ABOUT THIS TASK: The required result is each line of the entries below containing the string "vector".

EXTRACTED DATA:
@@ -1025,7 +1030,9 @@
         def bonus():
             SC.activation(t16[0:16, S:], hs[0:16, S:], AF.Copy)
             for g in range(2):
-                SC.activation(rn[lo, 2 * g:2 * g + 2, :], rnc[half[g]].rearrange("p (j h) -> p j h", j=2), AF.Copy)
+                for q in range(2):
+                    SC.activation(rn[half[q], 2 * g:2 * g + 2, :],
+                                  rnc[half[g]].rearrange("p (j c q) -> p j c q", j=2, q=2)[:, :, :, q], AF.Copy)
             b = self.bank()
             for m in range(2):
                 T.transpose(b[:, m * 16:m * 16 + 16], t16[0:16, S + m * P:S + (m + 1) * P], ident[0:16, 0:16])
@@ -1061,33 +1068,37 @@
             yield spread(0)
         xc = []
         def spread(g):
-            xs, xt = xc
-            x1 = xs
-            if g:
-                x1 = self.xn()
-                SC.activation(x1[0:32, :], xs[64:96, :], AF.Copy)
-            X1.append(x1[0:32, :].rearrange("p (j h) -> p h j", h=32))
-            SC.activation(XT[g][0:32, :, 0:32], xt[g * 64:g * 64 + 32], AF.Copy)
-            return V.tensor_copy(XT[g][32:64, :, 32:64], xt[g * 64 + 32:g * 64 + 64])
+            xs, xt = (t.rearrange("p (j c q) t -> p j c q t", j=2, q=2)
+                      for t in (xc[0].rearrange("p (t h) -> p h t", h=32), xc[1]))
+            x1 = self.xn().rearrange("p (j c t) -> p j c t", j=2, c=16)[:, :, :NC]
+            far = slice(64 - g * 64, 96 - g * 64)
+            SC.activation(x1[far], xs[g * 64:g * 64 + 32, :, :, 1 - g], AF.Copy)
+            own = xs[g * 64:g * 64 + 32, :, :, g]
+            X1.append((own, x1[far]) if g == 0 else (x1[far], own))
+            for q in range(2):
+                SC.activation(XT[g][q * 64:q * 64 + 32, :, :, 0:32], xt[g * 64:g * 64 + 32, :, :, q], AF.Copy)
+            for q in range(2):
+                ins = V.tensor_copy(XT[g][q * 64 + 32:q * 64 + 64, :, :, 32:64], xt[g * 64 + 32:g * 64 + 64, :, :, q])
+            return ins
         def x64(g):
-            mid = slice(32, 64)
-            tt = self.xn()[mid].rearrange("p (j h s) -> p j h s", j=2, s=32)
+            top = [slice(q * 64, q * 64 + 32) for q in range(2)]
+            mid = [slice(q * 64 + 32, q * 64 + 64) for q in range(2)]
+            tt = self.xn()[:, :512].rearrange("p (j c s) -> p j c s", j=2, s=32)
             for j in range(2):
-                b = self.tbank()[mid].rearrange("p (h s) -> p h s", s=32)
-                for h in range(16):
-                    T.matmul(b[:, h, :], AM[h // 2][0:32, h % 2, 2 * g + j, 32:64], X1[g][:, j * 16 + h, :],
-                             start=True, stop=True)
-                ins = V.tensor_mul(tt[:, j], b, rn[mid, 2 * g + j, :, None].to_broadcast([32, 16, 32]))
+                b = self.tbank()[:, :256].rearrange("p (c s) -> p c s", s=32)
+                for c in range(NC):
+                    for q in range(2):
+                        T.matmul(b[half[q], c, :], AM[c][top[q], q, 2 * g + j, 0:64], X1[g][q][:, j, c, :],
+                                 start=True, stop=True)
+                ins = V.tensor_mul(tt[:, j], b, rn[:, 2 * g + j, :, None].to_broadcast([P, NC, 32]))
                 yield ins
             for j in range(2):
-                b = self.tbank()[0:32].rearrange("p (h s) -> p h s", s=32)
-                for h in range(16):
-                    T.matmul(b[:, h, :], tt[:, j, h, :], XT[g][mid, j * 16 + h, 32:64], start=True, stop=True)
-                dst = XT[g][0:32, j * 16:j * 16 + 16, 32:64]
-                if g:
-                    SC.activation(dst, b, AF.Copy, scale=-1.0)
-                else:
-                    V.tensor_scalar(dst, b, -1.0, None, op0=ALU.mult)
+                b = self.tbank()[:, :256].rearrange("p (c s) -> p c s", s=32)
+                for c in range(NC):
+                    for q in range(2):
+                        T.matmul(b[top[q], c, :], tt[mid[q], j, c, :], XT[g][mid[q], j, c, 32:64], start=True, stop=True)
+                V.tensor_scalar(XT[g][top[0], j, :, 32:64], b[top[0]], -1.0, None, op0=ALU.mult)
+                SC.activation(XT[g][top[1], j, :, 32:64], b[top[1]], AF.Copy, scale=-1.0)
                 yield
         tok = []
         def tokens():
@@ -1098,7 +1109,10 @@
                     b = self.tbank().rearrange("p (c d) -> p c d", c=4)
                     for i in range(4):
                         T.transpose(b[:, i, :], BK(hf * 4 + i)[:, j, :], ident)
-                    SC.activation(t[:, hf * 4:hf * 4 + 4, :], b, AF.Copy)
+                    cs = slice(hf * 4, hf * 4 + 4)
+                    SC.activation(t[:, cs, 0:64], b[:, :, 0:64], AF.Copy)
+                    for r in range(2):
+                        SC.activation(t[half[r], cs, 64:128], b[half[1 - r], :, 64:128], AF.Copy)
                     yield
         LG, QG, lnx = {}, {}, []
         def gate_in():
--
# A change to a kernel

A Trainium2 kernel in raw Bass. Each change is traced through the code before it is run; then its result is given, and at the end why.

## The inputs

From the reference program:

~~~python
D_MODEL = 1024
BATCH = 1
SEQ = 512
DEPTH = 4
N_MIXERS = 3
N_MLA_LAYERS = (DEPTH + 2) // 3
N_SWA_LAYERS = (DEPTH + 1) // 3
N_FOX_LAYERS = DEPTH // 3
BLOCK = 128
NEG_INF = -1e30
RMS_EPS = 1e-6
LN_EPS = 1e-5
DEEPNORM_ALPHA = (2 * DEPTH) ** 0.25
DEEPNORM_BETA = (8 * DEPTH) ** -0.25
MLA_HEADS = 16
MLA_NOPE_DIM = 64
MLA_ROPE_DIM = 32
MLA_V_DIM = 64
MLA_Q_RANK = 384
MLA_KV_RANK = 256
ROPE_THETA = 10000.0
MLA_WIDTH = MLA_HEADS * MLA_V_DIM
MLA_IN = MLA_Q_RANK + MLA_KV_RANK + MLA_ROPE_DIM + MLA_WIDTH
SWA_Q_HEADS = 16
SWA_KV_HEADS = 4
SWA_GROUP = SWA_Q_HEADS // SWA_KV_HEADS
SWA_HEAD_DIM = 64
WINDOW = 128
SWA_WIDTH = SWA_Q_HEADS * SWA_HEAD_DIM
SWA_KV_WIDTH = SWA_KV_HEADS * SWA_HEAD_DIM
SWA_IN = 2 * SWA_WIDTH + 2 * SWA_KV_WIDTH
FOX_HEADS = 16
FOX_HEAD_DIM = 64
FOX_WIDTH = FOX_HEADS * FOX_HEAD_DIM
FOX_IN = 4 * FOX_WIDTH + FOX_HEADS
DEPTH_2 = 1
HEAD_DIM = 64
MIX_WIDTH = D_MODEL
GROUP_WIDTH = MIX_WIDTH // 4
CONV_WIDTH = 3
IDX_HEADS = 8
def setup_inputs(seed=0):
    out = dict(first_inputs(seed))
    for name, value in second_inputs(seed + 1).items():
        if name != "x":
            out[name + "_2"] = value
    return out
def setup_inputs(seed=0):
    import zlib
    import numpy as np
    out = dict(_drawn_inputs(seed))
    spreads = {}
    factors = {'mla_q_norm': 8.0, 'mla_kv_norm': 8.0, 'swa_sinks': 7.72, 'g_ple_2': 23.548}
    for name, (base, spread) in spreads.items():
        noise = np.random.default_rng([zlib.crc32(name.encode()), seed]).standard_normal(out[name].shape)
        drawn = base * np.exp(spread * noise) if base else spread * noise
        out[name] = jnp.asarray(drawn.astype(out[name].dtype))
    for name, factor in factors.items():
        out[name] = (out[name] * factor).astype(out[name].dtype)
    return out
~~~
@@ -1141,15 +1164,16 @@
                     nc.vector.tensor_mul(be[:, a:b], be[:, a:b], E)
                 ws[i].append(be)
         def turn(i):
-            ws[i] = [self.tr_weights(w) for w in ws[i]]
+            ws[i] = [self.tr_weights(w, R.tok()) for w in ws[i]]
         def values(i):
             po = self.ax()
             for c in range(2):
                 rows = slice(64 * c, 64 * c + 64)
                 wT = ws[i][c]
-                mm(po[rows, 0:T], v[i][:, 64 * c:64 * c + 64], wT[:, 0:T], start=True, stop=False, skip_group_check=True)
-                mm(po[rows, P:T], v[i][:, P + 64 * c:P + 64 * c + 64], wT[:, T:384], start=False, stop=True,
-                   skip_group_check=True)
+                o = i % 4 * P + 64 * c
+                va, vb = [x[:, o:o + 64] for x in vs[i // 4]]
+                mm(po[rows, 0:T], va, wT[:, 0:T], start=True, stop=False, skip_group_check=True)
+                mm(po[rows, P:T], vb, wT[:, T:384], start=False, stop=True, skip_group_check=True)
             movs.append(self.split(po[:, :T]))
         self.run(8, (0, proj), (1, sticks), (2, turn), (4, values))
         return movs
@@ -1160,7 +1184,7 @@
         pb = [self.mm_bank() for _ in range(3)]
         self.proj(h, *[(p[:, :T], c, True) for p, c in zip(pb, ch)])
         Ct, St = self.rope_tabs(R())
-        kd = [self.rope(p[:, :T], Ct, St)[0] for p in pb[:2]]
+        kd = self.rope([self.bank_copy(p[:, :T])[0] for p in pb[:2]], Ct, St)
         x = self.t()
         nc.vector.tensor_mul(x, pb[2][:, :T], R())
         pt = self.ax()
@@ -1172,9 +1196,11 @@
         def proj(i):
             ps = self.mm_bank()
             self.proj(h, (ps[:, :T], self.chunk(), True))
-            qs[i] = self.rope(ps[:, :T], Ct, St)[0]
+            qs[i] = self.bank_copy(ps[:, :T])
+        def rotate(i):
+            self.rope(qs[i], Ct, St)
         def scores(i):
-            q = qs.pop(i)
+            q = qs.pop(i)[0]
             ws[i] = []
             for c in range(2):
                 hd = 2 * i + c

EXPECTED OUTPUT:
                     nc.vector.tensor_mul(be[:, a:b], be[:, a:b], E)
         nc.vector.tensor_mul(x, pb[2][:, :T], R())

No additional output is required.